What you will do =>
The records that follow are to be given again exactly.
───── Extracted information
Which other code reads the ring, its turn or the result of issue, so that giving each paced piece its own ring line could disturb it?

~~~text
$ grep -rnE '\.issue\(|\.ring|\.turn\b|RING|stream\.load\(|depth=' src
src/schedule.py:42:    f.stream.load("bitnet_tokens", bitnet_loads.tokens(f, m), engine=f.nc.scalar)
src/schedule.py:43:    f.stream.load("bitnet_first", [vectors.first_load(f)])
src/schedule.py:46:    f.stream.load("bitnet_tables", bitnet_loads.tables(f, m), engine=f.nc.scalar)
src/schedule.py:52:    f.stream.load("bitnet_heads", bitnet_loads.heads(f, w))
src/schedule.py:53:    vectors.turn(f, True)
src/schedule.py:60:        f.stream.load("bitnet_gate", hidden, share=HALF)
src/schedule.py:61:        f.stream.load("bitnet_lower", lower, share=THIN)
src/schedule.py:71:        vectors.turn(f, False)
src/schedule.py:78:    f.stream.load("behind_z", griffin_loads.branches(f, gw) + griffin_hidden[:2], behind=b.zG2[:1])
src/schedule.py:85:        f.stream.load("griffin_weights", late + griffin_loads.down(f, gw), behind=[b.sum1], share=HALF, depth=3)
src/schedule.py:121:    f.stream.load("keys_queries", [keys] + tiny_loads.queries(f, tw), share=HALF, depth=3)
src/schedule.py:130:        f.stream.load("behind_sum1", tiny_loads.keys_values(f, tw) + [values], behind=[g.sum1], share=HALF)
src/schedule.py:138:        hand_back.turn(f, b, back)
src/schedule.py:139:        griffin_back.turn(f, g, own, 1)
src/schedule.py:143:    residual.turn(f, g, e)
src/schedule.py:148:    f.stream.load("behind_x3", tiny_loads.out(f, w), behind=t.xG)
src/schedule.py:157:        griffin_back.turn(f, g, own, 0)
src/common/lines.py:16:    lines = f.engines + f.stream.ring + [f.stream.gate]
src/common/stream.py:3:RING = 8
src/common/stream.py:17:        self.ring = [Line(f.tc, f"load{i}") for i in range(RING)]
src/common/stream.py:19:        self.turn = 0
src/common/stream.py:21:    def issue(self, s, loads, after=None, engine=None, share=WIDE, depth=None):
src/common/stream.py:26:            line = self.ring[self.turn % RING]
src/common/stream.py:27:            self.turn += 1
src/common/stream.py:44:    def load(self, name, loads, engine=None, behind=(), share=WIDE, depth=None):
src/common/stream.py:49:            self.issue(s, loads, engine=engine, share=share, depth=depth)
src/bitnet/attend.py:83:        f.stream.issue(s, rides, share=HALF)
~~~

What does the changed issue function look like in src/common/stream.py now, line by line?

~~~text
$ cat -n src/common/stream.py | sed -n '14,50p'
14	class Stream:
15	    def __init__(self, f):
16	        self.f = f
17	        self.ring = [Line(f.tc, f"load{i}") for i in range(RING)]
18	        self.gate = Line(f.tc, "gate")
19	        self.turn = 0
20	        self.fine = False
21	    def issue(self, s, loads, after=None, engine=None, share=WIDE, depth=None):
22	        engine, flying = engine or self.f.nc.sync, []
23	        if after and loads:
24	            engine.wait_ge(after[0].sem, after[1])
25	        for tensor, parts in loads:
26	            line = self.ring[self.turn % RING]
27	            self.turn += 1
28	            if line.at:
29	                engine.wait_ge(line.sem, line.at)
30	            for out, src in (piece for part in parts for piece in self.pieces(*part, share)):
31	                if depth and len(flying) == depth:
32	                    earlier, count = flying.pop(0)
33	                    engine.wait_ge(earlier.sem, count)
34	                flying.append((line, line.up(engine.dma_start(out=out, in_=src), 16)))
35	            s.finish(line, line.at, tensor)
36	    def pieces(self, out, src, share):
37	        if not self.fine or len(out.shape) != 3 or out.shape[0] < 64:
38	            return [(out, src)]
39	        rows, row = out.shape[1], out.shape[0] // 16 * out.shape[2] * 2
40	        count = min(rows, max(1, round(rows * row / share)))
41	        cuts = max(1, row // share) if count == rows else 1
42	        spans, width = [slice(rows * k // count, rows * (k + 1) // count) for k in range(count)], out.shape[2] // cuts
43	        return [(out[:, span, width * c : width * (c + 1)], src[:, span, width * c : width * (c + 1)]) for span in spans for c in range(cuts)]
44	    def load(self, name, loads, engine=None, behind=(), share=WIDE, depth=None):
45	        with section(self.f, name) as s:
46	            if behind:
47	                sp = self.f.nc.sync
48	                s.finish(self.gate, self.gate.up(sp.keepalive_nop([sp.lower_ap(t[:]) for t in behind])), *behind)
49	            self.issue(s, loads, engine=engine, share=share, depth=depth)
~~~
──────────
Completed task =>
Which other code reads the ring, its turn or the result of issue, so that giving each paced piece its own ring line could disturb it?

~~~text
$ grep -rnE '\.issue\(|\.ring|\.turn\b|RING|stream\.load\(|depth=' src
src/schedule.py:42:    f.stream.load("bitnet_tokens", bitnet_loads.tokens(f, m), engine=f.nc.scalar)
src/schedule.py:43:    f.stream.load("bitnet_first", [vectors.first_load(f)])
src/schedule.py:46:    f.stream.load("bitnet_tables", bitnet_loads.tables(f, m), engine=f.nc.scalar)
src/schedule.py:52:    f.stream.load("bitnet_heads", bitnet_loads.heads(f, w))
src/schedule.py:53:    vectors.turn(f, True)
src/schedule.py:60:        f.stream.load("bitnet_gate", hidden, share=HALF)
src/schedule.py:61:        f.stream.load("bitnet_lower", lower, share=THIN)
src/schedule.py:71:        vectors.turn(f, False)
src/schedule.py:78:    f.stream.load("behind_z", griffin_loads.branches(f, gw) + griffin_hidden[:2], behind=b.zG2[:1])
src/schedule.py:85:        f.stream.load("griffin_weights", late + griffin_loads.down(f, gw), behind=[b.sum1], share=HALF, depth=3)
src/schedule.py:121:    f.stream.load("keys_queries", [keys] + tiny_loads.queries(f, tw), share=HALF, depth=3)
src/schedule.py:130:        f.stream.load("behind_sum1", tiny_loads.keys_values(f, tw) + [values], behind=[g.sum1], share=HALF)
src/schedule.py:138:        hand_back.turn(f, b, back)
src/schedule.py:139:        griffin_back.turn(f, g, own, 1)
src/schedule.py:143:    residual.turn(f, g, e)
src/schedule.py:148:    f.stream.load("behind_x3", tiny_loads.out(f, w), behind=t.xG)
src/schedule.py:157:        griffin_back.turn(f, g, own, 0)
src/common/lines.py:16:    lines = f.engines + f.stream.ring + [f.stream.gate]
src/common/stream.py:3:RING = 8
src/common/stream.py:17:        self.ring = [Line(f.tc, f"load{i}") for i in range(RING)]
src/common/stream.py:19:        self.turn = 0
src/common/stream.py:21:    def issue(self, s, loads, after=None, engine=None, share=WIDE, depth=None):
src/common/stream.py:26:            line = self.ring[self.turn % RING]
src/common/stream.py:27:            self.turn += 1
src/common/stream.py:44:    def load(self, name, loads, engine=None, behind=(), share=WIDE, depth=None):
src/common/stream.py:49:            self.issue(s, loads, engine=engine, share=share, depth=depth)
src/bitnet/attend.py:83:        f.stream.issue(s, rides, share=HALF)
~~~

What does the changed issue function look like in src/common/stream.py now, line by line?

~~~text
$ cat -n src/common/stream.py | sed -n '14,50p'
14	class Stream:
15	    def __init__(self, f):
16	        self.f = f
17	        self.ring = [Line(f.tc, f"load{i}") for i in range(RING)]
18	        self.gate = Line(f.tc, "gate")
19	        self.turn = 0
20	        self.fine = False
21	    def issue(self, s, loads, after=None, engine=None, share=WIDE, depth=None):
22	        engine, flying = engine or self.f.nc.sync, []
23	        if after and loads:
24	            engine.wait_ge(after[0].sem, after[1])
25	        for tensor, parts in loads:
26	            line = self.ring[self.turn % RING]
27	            self.turn += 1
28	            if line.at:
29	                engine.wait_ge(line.sem, line.at)
30	            for out, src in (piece for part in parts for piece in self.pieces(*part, share)):
31	                if depth and len(flying) == depth:
32	                    earlier, count = flying.pop(0)
33	                    engine.wait_ge(earlier.sem, count)
34	                flying.append((line, line.up(engine.dma_start(out=out, in_=src), 16)))
35	            s.finish(line, line.at, tensor)
36	    def pieces(self, out, src, share):
37	        if not self.fine or len(out.shape) != 3 or out.shape[0] < 64:
38	            return [(out, src)]
39	        rows, row = out.shape[1], out.shape[0] // 16 * out.shape[2] * 2
40	        count = min(rows, max(1, round(rows * row / share)))
41	        cuts = max(1, row // share) if count == rows else 1
42	        spans, width = [slice(rows * k // count, rows * (k + 1) // count) for k in range(count)], out.shape[2] // cuts
43	        return [(out[:, span, width * c : width * (c + 1)], src[:, span, width * c : width * (c + 1)]) for span in spans for c in range(cuts)]
44	    def load(self, name, loads, engine=None, behind=(), share=WIDE, depth=None):
45	        with section(self.f, name) as s:
46	            if behind:
47	                sp = self.f.nc.sync
48	                s.finish(self.gate, self.gate.up(sp.keepalive_nop([sp.lower_ap(t[:]) for t in behind])), *behind)
49	            self.issue(s, loads, engine=engine, share=share, depth=depth)
~~~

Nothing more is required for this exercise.